§ **Prompt**: Count up the lines of the data below that contain the string "reshape", then give only the total.

§ **Available data**:
○ ○ ○ ○ ○

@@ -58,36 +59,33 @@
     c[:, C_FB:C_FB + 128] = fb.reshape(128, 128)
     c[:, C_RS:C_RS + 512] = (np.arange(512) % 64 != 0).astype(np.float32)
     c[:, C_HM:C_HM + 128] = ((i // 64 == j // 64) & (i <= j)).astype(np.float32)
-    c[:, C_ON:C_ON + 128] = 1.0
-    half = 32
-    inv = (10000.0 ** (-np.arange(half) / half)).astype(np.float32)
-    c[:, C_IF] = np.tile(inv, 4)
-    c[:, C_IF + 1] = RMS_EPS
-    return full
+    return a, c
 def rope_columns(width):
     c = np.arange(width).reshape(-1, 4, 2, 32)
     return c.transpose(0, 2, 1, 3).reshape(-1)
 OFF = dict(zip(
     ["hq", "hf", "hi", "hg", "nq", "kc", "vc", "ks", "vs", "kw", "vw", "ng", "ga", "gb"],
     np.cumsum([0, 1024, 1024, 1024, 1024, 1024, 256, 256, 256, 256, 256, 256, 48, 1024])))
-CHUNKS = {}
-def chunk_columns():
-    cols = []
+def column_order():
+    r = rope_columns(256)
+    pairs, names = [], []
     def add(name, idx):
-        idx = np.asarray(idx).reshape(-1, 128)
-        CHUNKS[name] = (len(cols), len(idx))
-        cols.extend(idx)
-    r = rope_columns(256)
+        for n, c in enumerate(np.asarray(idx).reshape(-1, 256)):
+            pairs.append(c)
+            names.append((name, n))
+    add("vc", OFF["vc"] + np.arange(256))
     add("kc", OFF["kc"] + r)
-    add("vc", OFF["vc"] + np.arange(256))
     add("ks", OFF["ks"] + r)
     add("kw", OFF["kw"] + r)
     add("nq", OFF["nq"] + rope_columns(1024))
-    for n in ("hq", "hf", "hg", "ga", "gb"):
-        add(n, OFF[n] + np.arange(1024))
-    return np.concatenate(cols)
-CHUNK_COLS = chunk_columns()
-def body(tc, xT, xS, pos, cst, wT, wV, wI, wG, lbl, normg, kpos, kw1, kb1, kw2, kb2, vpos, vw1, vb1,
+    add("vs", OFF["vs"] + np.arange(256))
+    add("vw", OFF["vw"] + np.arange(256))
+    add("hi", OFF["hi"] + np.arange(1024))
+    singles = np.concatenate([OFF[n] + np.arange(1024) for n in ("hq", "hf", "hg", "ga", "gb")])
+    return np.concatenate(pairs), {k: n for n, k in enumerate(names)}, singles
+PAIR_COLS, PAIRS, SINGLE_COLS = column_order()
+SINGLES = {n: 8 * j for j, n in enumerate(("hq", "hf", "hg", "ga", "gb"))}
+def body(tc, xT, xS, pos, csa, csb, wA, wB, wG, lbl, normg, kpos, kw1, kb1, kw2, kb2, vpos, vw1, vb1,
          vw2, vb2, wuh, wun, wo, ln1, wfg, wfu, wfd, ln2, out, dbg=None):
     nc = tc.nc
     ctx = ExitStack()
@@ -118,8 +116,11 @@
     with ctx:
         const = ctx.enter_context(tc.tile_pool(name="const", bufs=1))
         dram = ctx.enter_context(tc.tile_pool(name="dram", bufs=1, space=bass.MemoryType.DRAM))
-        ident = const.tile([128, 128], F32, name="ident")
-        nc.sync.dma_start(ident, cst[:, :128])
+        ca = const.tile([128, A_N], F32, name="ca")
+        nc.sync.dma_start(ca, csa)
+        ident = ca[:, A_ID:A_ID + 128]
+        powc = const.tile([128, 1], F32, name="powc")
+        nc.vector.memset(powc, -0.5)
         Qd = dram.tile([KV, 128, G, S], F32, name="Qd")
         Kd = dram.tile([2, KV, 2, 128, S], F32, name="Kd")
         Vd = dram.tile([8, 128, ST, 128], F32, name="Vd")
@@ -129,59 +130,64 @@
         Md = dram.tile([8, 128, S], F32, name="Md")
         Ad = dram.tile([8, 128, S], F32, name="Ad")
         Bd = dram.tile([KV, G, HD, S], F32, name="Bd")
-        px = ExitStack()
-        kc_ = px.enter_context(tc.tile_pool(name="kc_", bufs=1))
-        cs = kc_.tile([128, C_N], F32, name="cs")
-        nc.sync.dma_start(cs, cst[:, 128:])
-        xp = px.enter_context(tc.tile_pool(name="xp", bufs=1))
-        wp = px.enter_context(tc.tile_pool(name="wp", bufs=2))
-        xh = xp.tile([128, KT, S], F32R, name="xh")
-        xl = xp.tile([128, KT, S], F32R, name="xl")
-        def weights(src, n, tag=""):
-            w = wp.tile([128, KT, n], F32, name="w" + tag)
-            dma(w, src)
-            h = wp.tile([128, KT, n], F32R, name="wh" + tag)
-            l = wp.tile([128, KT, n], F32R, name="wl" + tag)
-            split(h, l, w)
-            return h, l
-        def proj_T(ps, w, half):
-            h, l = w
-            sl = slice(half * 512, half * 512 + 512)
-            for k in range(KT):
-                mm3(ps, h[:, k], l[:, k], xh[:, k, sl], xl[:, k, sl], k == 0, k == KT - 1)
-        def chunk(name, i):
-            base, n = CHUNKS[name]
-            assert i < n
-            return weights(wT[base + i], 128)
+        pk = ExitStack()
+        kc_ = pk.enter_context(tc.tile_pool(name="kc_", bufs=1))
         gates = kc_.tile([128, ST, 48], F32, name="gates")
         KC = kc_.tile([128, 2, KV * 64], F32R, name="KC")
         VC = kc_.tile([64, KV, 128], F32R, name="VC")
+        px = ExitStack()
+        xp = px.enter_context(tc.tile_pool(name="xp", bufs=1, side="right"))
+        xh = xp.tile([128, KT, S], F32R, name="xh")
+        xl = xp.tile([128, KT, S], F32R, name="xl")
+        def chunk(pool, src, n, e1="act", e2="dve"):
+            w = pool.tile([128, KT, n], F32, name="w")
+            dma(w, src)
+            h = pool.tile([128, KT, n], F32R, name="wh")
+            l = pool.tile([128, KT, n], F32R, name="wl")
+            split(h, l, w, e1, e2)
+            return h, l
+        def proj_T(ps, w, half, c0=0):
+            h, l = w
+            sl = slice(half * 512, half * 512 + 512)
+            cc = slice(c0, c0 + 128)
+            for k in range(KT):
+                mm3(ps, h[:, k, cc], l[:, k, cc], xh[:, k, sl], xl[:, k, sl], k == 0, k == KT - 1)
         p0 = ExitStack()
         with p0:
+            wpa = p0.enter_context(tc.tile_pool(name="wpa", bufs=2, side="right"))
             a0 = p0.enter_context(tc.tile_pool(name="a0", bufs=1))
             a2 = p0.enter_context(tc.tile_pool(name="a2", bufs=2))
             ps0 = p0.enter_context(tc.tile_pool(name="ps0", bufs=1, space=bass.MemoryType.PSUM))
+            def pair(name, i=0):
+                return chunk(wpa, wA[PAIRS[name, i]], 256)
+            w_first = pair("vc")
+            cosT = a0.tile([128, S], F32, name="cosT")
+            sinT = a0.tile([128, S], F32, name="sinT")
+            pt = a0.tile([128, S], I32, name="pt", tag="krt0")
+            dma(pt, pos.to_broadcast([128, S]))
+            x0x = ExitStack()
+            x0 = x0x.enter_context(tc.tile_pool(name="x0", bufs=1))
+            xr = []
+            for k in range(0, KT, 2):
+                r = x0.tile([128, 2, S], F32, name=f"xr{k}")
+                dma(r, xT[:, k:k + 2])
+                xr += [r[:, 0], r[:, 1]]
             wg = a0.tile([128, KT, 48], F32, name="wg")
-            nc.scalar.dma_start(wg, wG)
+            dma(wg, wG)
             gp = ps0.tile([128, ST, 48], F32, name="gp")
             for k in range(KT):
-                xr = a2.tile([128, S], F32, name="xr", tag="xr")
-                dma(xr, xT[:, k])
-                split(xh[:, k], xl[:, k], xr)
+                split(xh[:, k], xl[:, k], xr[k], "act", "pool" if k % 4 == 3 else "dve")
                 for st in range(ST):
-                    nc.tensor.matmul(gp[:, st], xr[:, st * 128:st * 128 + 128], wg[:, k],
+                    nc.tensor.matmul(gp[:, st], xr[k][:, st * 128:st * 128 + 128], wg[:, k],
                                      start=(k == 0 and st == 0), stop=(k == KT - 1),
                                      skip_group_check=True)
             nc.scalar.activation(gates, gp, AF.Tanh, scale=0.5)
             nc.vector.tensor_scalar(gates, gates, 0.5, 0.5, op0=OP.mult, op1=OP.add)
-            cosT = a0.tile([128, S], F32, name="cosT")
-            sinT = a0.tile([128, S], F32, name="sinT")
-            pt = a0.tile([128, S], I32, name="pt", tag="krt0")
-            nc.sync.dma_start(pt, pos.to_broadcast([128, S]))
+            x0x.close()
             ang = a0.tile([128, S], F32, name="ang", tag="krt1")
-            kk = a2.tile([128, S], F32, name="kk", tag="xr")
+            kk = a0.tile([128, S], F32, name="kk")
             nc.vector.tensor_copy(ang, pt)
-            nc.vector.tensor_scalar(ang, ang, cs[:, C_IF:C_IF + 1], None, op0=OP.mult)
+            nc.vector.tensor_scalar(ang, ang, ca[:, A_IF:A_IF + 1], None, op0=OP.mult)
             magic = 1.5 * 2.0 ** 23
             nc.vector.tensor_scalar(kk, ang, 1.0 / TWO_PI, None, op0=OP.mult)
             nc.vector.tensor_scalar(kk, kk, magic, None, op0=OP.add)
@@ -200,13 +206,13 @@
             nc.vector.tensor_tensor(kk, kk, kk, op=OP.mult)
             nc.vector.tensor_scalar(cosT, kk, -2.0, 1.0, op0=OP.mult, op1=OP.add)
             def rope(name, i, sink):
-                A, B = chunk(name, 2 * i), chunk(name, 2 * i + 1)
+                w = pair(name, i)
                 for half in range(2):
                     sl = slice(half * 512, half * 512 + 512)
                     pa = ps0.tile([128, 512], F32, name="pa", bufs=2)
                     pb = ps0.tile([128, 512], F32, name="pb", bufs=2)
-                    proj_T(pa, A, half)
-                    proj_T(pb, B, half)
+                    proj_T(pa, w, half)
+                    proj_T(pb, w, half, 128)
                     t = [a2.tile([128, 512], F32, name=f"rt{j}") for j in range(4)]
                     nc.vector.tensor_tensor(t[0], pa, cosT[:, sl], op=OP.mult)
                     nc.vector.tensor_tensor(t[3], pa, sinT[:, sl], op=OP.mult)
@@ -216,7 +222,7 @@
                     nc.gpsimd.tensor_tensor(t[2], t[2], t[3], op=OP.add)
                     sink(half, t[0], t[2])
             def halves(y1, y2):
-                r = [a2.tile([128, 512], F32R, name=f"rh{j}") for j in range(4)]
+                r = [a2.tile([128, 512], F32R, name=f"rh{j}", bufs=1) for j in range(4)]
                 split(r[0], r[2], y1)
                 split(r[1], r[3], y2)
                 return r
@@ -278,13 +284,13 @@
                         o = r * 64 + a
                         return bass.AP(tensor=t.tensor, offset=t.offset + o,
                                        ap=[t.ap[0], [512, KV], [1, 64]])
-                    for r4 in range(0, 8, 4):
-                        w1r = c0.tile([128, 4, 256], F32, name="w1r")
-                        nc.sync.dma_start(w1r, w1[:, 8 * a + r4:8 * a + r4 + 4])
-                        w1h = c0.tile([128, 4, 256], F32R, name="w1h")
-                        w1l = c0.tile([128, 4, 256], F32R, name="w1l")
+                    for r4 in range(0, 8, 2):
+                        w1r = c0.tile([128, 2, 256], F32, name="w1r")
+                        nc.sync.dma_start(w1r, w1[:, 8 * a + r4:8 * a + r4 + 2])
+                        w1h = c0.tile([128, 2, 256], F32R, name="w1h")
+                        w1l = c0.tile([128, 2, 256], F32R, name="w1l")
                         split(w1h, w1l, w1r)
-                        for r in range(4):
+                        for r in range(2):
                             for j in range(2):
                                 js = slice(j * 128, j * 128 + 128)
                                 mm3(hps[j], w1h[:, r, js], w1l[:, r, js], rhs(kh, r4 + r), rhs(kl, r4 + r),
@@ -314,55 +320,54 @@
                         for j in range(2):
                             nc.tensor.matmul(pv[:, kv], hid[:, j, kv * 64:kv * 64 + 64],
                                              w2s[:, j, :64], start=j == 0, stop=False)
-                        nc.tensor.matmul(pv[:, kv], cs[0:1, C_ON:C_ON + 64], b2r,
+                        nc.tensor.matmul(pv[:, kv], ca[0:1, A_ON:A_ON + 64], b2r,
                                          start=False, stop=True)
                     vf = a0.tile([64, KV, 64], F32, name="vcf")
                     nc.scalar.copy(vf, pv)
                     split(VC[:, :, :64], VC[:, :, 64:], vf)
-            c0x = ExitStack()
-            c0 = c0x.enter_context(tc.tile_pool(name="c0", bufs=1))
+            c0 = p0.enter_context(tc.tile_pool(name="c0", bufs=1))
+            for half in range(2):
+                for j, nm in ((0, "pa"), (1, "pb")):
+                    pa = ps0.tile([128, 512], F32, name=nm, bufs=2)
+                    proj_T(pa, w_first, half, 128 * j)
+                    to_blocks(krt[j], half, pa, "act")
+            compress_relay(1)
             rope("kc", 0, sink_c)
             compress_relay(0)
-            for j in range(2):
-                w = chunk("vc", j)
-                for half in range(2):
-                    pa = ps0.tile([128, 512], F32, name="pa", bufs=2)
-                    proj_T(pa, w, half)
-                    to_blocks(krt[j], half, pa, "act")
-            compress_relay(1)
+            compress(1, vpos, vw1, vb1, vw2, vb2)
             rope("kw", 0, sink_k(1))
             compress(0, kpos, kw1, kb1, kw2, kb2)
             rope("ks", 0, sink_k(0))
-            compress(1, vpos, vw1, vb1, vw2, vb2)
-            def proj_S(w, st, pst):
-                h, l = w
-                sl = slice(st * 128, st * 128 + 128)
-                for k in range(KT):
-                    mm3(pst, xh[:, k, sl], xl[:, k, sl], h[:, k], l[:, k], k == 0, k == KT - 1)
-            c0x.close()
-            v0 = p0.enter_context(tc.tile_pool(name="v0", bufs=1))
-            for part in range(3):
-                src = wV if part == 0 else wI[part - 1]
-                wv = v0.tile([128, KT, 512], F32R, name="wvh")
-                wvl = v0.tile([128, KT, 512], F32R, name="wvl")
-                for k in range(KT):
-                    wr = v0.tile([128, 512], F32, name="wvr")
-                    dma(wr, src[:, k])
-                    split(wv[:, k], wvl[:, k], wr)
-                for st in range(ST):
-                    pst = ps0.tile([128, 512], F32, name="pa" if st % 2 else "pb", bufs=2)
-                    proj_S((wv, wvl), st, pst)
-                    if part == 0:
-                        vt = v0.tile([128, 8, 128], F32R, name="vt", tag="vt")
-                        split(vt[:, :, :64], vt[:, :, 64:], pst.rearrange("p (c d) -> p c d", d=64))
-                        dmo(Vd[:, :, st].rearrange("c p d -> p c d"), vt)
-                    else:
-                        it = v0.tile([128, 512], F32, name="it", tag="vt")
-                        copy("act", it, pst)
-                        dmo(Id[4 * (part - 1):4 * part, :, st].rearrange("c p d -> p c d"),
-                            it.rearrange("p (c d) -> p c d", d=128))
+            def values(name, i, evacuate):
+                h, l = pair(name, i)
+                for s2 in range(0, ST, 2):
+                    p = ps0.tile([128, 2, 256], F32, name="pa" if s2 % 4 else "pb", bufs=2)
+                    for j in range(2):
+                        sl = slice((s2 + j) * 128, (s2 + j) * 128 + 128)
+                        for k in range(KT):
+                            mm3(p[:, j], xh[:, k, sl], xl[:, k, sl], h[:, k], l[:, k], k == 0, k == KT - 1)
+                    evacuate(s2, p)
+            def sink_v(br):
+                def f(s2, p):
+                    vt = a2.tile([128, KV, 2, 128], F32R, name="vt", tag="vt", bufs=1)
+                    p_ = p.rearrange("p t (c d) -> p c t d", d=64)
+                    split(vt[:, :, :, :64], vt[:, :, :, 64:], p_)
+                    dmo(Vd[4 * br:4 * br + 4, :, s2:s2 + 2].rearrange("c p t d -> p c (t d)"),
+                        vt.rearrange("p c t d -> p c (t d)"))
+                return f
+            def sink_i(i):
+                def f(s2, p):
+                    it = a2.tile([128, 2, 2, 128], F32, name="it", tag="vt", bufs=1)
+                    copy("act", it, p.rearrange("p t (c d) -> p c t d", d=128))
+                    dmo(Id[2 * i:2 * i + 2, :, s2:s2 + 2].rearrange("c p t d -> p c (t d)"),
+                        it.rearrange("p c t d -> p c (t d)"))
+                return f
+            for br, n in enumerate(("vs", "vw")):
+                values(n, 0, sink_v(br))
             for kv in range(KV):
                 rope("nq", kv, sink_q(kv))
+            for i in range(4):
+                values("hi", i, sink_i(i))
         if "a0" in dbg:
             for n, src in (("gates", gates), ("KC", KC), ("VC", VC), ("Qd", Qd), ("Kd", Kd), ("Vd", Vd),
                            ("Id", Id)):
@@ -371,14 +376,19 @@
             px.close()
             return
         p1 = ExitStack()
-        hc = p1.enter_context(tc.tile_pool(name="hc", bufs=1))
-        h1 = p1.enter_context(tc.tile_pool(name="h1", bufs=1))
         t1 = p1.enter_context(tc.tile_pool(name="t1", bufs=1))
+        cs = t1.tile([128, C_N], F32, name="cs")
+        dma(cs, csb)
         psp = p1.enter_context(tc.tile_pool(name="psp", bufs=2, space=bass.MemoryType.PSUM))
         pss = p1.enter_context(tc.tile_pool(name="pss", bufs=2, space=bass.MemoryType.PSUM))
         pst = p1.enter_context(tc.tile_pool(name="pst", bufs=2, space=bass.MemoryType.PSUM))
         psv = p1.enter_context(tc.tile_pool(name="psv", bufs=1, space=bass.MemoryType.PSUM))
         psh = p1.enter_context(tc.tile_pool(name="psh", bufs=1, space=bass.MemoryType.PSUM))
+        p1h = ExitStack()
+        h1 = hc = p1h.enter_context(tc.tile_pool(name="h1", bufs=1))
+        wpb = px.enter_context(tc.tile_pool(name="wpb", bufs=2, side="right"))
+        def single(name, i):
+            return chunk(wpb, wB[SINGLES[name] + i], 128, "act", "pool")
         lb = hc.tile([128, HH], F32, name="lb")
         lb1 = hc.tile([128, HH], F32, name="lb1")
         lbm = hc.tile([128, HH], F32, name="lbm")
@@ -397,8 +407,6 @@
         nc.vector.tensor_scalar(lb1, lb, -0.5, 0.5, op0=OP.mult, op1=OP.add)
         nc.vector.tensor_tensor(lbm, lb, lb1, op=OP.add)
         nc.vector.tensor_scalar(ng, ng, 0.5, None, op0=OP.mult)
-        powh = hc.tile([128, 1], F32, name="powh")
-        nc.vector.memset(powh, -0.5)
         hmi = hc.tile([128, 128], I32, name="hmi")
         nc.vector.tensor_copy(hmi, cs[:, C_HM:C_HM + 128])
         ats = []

○ ○ ○ ○ ○

§ **Answer box**: 5